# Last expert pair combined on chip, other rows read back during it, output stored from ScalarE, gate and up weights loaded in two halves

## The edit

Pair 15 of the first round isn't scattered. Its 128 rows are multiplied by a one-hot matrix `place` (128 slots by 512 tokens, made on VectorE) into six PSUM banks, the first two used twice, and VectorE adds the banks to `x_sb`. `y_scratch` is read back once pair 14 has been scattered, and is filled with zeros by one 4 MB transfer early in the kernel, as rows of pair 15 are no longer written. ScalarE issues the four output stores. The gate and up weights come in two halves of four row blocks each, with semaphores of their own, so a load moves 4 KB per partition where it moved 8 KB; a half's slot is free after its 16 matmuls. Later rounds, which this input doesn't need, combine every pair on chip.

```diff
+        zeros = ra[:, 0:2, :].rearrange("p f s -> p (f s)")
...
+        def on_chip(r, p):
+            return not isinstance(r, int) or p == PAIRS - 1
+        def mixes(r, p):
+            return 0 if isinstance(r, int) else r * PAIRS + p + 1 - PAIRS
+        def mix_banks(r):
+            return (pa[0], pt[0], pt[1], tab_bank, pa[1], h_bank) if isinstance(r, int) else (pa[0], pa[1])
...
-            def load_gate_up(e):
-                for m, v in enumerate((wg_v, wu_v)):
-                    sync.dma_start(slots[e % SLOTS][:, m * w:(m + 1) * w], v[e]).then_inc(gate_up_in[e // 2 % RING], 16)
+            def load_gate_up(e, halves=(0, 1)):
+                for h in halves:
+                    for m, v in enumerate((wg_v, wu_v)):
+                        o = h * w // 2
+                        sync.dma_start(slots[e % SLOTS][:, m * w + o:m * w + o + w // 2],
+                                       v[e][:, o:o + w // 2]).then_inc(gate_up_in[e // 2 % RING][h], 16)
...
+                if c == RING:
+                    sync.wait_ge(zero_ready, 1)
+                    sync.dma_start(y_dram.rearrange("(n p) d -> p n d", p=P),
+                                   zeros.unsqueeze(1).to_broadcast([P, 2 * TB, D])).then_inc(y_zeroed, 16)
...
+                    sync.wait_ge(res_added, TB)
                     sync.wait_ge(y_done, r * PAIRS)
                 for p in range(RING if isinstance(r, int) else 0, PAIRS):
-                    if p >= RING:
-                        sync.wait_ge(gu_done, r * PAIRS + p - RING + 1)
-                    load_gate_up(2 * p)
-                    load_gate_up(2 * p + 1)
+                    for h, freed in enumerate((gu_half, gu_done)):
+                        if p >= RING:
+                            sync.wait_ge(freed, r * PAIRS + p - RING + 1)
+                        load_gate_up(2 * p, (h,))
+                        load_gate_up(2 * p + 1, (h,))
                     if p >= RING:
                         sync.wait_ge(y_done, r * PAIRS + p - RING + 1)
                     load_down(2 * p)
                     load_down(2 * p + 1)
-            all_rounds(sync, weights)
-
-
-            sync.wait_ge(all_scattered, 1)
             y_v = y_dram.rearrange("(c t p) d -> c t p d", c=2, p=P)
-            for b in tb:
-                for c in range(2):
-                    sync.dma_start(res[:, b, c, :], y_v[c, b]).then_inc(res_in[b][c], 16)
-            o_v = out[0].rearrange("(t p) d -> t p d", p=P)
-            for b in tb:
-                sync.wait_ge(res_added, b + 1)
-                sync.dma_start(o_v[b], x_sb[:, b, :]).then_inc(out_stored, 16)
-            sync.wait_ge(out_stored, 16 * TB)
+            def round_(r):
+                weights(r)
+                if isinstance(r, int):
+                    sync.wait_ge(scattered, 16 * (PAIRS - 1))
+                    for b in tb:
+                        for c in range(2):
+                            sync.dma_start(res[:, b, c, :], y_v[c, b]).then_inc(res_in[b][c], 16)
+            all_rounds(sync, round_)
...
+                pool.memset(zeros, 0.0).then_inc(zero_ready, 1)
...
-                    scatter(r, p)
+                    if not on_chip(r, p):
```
········
_Problem to solve:_
Each line above that holds the string "else" should be copied and shown.

_Solution to this task:_
+            return 0 if isinstance(r, int) else r * PAIRS + p + 1 - PAIRS
+            return (pa[0], pt[0], pt[1], tab_bank, pa[1], h_bank) if isinstance(r, int) else (pa[0], pa[1])
                 for p in range(RING if isinstance(r, int) else 0, PAIRS):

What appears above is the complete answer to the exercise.